# TASK PROMPT
Write out the stretch of lines below that begins at the line with "3. Does the" and ends at the line with "supplies the wait.", including both, exactly as given and nothing more.

╭─ DATA IN THIS EXERCISE

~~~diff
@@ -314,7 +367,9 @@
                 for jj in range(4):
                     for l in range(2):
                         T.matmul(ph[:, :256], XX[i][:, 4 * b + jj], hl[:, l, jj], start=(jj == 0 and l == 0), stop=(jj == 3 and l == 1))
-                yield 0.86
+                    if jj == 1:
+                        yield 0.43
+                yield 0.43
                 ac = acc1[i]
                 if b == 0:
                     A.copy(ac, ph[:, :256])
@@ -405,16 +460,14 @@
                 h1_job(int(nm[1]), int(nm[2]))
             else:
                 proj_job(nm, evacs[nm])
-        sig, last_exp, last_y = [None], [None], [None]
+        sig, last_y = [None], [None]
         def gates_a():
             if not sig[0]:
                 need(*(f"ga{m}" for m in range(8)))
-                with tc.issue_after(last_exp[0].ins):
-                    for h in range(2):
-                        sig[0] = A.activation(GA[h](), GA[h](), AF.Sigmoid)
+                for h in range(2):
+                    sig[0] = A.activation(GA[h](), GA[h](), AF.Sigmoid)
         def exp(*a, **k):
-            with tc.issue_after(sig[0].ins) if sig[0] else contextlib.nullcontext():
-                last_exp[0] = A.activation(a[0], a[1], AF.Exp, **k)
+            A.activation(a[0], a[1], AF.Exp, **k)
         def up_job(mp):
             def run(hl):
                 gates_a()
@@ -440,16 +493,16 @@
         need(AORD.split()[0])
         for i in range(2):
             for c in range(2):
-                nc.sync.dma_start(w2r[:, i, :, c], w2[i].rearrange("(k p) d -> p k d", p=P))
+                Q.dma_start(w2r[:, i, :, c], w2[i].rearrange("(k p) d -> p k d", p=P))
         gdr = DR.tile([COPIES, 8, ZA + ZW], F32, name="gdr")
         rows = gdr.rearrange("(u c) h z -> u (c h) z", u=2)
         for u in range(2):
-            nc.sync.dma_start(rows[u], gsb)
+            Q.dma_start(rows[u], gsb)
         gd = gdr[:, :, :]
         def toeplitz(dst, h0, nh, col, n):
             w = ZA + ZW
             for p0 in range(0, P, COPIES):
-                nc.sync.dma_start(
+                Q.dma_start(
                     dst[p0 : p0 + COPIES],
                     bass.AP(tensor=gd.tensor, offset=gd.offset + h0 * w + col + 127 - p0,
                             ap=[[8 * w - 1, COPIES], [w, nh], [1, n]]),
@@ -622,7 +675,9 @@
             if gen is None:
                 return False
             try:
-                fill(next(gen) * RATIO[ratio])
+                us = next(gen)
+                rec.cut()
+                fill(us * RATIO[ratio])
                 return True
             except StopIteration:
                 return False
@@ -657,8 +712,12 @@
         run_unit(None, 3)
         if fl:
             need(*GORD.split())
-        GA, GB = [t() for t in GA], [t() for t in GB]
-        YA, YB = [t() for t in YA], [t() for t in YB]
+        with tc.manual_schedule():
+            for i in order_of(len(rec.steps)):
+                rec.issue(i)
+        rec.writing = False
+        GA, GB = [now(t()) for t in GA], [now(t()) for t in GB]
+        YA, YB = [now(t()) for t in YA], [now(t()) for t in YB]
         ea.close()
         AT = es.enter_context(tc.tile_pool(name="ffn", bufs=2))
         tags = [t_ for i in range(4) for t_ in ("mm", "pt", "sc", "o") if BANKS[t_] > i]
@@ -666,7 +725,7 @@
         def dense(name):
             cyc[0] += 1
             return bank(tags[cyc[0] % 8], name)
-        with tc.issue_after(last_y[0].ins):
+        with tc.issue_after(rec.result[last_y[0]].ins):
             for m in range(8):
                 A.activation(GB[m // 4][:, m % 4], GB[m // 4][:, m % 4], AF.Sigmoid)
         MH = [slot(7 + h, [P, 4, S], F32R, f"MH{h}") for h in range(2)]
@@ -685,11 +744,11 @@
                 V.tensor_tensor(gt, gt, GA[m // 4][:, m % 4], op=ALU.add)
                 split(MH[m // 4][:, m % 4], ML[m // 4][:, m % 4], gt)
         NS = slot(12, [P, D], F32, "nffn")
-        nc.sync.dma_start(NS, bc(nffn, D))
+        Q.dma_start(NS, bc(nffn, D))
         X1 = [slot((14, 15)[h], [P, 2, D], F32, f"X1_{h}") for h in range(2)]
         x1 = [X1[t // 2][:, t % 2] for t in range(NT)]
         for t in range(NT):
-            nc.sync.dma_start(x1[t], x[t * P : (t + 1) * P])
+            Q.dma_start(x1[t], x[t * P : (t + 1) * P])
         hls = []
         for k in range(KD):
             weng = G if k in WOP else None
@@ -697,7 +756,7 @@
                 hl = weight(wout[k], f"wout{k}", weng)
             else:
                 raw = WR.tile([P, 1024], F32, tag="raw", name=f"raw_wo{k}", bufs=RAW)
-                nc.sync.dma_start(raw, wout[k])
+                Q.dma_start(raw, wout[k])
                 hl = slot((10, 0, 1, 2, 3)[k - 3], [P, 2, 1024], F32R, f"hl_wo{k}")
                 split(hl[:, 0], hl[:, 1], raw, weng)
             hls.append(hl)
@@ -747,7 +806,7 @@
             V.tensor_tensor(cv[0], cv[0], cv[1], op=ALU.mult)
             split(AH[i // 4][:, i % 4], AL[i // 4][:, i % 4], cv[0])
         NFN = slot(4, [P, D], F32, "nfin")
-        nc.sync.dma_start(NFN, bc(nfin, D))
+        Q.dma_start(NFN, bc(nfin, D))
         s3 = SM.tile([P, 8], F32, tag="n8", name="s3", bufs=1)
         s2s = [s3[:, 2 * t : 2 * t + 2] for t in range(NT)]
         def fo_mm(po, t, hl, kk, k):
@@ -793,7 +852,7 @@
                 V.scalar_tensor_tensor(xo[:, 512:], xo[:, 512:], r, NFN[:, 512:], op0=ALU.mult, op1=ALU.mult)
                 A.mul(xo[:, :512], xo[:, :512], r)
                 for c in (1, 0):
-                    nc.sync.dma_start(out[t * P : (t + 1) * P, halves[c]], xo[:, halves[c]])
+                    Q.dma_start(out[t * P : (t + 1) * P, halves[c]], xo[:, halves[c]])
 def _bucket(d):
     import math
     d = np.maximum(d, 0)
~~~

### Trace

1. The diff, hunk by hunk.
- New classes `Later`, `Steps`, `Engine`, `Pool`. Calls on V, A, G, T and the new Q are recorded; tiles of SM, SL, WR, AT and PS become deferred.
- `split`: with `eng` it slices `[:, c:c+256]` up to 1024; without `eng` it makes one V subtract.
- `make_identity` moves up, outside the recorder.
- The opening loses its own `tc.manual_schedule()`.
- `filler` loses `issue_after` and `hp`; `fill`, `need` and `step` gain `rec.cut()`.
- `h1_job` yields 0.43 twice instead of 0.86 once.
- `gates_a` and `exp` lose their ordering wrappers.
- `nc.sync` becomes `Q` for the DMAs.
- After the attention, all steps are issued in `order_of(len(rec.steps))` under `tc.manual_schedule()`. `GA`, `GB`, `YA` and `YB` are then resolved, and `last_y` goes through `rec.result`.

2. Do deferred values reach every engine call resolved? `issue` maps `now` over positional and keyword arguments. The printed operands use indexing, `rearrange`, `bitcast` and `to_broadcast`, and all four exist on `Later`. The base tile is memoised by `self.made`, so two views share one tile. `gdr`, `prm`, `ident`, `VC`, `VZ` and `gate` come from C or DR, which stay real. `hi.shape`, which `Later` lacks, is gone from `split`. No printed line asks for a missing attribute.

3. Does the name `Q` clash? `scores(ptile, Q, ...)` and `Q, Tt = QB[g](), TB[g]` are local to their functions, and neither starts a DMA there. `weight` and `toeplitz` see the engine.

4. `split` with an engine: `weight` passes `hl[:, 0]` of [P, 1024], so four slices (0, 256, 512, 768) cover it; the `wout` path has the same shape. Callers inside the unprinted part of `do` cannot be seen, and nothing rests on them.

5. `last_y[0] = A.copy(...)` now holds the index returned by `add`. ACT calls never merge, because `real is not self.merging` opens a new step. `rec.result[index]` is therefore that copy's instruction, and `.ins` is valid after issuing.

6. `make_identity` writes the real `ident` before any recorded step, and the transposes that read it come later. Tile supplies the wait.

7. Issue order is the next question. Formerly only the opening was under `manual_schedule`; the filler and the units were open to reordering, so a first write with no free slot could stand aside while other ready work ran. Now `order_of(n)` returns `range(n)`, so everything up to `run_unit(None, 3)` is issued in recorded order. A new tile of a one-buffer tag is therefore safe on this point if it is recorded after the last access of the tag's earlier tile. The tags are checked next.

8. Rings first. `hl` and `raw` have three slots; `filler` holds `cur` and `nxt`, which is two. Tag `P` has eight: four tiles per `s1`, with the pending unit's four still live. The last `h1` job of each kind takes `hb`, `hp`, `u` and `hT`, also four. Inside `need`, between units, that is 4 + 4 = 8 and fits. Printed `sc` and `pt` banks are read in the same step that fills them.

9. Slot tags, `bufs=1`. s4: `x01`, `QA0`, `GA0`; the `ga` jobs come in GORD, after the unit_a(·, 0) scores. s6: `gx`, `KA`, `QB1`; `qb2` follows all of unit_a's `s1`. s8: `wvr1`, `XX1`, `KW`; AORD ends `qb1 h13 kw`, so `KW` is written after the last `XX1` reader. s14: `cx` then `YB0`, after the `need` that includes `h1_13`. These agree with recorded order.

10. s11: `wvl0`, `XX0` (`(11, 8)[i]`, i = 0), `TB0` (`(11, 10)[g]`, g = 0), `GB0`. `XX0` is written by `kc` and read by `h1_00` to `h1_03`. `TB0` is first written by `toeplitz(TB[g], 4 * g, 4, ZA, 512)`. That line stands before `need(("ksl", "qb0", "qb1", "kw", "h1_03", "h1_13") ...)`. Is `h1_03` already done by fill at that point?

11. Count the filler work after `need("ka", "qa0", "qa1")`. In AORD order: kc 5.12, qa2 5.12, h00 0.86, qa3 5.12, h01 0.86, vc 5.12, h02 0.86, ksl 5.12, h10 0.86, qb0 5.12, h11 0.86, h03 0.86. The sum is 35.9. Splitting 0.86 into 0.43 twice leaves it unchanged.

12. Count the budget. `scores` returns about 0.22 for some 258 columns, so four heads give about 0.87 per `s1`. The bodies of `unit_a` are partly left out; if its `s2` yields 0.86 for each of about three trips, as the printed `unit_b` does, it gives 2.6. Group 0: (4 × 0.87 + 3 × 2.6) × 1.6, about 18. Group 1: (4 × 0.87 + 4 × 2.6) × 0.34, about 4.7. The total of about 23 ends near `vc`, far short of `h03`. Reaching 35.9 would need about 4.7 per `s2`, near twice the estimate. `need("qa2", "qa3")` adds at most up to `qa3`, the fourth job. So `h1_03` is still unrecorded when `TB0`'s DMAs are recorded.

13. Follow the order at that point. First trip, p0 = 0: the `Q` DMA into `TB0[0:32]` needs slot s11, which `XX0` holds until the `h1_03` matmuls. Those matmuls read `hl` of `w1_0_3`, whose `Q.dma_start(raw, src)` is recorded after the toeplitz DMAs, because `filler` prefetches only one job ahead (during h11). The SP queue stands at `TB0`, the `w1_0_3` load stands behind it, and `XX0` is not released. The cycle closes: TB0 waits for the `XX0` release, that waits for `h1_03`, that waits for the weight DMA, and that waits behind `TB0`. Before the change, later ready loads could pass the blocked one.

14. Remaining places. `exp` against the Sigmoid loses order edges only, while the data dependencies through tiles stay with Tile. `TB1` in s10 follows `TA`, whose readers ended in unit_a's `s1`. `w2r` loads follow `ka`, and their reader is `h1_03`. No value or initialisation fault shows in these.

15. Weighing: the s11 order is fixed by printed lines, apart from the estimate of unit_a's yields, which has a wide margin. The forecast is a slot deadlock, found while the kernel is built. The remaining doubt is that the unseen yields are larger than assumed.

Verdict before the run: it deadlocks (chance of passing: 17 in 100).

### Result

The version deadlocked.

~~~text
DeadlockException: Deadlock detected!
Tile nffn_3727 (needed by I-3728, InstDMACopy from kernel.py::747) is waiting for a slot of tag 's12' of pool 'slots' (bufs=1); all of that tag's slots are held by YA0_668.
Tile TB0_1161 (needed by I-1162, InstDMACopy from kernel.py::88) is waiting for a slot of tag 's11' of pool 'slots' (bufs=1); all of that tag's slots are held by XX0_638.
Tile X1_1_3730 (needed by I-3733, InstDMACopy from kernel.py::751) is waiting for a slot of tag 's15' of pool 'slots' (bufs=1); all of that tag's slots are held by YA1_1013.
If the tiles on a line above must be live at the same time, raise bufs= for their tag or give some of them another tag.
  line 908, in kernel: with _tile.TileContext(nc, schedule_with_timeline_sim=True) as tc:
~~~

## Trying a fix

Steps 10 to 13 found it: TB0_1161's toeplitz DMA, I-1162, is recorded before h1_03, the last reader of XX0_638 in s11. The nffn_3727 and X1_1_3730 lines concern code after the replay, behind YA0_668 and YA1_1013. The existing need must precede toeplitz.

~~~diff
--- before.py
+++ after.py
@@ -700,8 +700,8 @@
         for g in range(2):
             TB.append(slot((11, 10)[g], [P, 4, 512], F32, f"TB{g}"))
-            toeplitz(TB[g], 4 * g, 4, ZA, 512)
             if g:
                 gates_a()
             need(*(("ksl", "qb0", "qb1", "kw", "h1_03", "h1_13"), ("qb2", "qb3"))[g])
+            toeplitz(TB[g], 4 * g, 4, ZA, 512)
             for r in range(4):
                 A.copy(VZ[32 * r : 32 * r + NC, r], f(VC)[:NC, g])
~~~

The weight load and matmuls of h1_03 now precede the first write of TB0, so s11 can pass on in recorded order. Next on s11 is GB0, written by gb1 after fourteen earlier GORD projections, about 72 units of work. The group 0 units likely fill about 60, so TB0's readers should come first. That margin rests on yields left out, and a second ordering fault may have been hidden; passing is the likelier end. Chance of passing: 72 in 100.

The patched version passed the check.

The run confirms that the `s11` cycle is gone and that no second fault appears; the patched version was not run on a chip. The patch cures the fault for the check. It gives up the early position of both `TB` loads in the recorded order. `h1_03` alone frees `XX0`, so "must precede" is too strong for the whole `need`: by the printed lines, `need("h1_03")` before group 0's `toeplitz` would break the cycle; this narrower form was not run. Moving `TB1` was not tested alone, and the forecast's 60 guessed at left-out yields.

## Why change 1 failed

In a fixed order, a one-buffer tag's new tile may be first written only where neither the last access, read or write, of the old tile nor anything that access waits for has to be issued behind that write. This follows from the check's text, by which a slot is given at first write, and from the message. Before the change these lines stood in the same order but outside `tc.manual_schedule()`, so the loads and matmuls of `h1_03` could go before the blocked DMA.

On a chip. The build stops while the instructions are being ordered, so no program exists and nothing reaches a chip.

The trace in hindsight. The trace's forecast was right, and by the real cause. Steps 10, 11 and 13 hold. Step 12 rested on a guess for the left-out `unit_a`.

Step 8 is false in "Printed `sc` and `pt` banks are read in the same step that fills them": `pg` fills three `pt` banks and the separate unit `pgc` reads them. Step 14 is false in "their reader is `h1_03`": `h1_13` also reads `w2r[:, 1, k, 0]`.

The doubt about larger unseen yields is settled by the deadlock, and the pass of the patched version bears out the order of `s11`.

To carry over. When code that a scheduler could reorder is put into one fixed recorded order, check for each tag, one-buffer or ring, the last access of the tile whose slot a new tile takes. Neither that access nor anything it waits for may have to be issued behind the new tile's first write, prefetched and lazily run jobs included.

╰─

# OUTPUT FOR THIS EXERCISE
3. Does the name `Q` clash? `scores(ptile, Q, ...)` and `Q, Tt = QB[g](), TB[g]` are local to their functions, and neither starts a DMA there. `weight` and `toeplitz` see the engine.

4. `split` with an engine: `weight` passes `hl[:, 0]` of [P, 1024], so four slices (0, 256, 512, 768) cover it; the `wout` path has the same shape. Callers inside the unprinted part of `do` cannot be seen, and nothing rests on them.

5. `last_y[0] = A.copy(...)` now holds the index returned by `add`. ACT calls never merge, because `real is not self.merging` opens a new step. `rec.result[index]` is therefore that copy's instruction, and `.ins` is valid after issuing.

6. `make_identity` writes the real `ident` before any recorded step, and the transposes that read it come later. Tile supplies the wait.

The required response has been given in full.